Stored entries:
▶

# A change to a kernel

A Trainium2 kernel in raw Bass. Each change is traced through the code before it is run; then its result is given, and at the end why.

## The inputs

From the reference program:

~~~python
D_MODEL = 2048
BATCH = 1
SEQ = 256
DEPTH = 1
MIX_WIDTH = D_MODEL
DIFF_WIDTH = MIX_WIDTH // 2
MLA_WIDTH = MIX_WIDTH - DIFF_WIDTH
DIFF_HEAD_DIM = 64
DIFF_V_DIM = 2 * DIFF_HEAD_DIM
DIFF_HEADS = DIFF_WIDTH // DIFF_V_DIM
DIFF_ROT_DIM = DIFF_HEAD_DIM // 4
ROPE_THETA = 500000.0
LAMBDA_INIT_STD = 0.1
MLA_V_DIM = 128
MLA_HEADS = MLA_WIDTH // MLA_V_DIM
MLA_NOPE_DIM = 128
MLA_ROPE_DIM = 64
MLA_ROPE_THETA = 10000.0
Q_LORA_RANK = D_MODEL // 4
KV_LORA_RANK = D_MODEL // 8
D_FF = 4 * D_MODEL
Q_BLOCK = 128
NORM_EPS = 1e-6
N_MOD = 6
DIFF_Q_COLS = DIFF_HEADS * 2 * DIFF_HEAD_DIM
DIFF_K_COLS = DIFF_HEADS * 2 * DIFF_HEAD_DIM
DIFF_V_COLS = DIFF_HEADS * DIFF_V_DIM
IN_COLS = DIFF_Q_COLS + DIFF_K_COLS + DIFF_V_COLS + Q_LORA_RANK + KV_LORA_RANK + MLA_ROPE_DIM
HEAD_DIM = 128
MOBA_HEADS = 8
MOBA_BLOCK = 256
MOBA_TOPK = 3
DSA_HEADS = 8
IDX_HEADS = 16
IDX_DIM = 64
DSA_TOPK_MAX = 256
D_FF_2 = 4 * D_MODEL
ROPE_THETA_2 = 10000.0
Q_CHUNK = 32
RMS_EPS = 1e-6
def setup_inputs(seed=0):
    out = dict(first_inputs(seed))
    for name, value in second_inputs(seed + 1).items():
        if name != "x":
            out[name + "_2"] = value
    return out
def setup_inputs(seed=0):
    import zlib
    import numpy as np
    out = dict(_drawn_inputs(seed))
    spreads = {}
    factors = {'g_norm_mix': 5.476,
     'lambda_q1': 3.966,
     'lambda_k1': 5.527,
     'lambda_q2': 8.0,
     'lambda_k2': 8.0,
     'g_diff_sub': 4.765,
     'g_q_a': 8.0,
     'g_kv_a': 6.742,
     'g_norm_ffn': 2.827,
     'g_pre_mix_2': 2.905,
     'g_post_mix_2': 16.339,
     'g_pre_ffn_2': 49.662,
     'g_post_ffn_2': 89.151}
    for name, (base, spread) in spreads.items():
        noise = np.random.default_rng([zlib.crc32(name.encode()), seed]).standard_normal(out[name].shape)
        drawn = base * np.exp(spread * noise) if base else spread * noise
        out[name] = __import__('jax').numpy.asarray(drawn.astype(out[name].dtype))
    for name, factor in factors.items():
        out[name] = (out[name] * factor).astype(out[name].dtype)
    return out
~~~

◀
▶

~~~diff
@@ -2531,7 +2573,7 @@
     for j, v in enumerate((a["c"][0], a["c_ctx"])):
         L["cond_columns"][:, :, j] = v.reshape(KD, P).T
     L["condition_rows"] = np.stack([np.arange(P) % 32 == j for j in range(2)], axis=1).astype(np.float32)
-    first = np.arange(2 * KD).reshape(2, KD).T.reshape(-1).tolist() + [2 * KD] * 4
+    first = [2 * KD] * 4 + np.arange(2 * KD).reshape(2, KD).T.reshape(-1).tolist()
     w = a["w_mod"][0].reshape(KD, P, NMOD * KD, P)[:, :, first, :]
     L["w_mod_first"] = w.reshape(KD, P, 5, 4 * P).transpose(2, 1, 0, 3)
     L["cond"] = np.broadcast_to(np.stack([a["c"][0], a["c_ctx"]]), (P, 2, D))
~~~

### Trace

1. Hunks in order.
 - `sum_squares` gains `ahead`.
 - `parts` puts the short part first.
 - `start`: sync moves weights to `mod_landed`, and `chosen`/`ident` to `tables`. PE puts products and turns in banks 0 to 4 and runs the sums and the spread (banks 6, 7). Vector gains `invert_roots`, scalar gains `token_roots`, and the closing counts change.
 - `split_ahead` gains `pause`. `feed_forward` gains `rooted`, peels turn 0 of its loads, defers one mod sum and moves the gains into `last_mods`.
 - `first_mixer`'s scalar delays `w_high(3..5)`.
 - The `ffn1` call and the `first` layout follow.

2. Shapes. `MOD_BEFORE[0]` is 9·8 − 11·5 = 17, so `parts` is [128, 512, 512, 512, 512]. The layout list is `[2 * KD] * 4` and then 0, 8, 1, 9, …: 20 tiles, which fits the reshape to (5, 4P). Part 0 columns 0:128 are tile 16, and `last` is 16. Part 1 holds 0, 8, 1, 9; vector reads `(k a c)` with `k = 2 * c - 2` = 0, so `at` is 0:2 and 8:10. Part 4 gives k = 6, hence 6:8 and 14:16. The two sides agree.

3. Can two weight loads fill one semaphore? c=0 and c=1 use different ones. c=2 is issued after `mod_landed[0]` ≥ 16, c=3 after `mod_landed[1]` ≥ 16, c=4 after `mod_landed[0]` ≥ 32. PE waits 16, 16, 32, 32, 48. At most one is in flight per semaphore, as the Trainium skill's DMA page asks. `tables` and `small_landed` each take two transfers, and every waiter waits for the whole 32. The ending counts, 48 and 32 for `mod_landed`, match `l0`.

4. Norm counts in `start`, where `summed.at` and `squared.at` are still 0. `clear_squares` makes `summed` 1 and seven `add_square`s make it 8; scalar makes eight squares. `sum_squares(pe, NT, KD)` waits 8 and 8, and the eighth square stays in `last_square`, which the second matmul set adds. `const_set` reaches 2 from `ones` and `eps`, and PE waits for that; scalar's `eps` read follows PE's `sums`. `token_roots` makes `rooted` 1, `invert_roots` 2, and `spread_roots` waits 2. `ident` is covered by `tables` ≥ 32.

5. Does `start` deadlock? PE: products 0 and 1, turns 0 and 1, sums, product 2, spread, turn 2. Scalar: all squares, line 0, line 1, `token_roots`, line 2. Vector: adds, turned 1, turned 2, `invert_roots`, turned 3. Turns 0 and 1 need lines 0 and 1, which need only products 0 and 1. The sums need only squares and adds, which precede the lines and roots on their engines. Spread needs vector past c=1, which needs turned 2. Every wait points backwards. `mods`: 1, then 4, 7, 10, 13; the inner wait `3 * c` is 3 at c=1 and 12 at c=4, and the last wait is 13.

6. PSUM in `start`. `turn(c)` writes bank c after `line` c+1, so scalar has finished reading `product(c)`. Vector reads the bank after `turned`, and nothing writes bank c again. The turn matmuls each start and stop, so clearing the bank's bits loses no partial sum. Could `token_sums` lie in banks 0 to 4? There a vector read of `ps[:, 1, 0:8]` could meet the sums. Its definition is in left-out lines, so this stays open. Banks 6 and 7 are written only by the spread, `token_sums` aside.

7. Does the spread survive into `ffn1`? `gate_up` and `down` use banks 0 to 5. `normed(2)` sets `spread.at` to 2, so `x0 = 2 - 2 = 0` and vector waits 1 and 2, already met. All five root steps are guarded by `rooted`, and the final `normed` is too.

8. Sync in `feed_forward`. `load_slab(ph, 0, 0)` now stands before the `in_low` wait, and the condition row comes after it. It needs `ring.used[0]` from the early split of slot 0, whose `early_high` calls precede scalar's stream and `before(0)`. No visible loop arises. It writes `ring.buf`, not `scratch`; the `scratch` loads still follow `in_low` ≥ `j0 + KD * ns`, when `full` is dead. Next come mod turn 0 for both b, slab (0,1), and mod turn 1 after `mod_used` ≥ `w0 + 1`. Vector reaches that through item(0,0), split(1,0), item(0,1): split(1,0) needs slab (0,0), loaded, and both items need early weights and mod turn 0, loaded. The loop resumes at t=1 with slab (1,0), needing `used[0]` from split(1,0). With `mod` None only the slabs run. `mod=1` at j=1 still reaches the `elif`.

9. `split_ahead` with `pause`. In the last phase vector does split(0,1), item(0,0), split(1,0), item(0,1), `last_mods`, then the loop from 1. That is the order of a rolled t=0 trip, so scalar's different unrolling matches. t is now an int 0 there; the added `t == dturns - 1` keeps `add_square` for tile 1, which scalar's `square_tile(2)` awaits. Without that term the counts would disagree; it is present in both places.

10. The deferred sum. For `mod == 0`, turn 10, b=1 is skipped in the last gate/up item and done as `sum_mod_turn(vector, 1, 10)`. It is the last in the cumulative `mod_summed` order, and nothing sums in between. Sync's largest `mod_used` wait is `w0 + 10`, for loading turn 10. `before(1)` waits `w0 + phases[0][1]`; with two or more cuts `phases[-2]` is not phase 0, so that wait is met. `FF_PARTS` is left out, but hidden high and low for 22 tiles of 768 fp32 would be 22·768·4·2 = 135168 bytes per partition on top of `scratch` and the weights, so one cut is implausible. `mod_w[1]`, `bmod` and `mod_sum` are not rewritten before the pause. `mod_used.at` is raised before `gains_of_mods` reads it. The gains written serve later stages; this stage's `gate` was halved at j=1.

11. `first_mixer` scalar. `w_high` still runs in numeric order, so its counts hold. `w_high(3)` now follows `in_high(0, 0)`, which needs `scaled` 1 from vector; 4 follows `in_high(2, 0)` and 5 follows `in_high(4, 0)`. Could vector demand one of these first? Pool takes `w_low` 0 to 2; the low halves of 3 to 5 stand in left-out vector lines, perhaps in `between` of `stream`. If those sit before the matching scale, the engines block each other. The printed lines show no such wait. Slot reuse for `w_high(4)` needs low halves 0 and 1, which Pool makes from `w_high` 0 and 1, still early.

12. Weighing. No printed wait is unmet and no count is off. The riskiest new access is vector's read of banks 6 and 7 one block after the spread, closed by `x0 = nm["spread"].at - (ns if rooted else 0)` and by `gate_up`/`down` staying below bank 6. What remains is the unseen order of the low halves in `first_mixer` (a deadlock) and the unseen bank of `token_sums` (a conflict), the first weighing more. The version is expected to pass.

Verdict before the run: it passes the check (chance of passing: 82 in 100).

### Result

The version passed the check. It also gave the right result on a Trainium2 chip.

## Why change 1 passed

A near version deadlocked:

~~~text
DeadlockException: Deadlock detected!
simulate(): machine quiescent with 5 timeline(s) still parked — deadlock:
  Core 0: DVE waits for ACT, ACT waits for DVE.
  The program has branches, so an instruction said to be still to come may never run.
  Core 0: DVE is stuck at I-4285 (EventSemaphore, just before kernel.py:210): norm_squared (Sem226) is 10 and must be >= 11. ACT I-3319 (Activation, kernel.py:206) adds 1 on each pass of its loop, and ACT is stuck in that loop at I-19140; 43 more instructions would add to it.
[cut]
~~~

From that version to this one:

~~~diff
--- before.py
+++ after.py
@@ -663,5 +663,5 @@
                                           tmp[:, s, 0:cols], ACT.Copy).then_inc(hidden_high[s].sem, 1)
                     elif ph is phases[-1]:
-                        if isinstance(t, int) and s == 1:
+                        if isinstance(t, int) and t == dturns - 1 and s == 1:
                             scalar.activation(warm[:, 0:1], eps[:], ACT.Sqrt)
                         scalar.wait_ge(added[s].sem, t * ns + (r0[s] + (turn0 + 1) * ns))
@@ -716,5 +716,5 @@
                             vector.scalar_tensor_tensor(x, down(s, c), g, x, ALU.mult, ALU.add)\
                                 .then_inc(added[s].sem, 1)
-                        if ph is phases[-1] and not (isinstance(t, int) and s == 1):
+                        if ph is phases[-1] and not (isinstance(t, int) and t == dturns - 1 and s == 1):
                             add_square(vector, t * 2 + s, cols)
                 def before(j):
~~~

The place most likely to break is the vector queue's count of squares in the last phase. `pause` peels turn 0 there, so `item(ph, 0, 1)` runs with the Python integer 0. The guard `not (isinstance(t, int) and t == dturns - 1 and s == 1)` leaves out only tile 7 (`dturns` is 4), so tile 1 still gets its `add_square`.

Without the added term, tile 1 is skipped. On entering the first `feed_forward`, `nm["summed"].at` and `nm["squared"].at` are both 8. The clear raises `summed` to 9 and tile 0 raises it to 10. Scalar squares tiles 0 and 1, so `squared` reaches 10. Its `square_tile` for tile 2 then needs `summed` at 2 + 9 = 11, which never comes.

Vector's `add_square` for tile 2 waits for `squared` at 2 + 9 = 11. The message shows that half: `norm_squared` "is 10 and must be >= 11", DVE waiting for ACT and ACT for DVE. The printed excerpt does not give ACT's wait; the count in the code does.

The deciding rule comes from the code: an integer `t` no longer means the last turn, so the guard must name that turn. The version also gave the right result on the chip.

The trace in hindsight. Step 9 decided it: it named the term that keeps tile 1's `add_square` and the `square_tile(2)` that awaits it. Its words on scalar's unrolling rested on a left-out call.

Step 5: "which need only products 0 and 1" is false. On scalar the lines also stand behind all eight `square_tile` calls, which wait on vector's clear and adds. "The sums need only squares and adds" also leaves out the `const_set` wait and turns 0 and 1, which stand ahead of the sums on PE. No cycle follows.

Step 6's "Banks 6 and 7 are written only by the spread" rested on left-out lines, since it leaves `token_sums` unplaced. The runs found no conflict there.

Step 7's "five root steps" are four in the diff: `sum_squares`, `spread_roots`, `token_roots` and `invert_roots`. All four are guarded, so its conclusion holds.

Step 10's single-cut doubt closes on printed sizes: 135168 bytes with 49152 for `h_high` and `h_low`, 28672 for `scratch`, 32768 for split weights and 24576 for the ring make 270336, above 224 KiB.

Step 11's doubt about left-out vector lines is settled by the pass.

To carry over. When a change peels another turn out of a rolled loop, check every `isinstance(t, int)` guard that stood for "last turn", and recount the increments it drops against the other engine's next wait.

◀

**TRY IT:** A single number is the expected answer: how many lines of the records above contain the word "ident".

**COMPLETED EXERCISE:** 2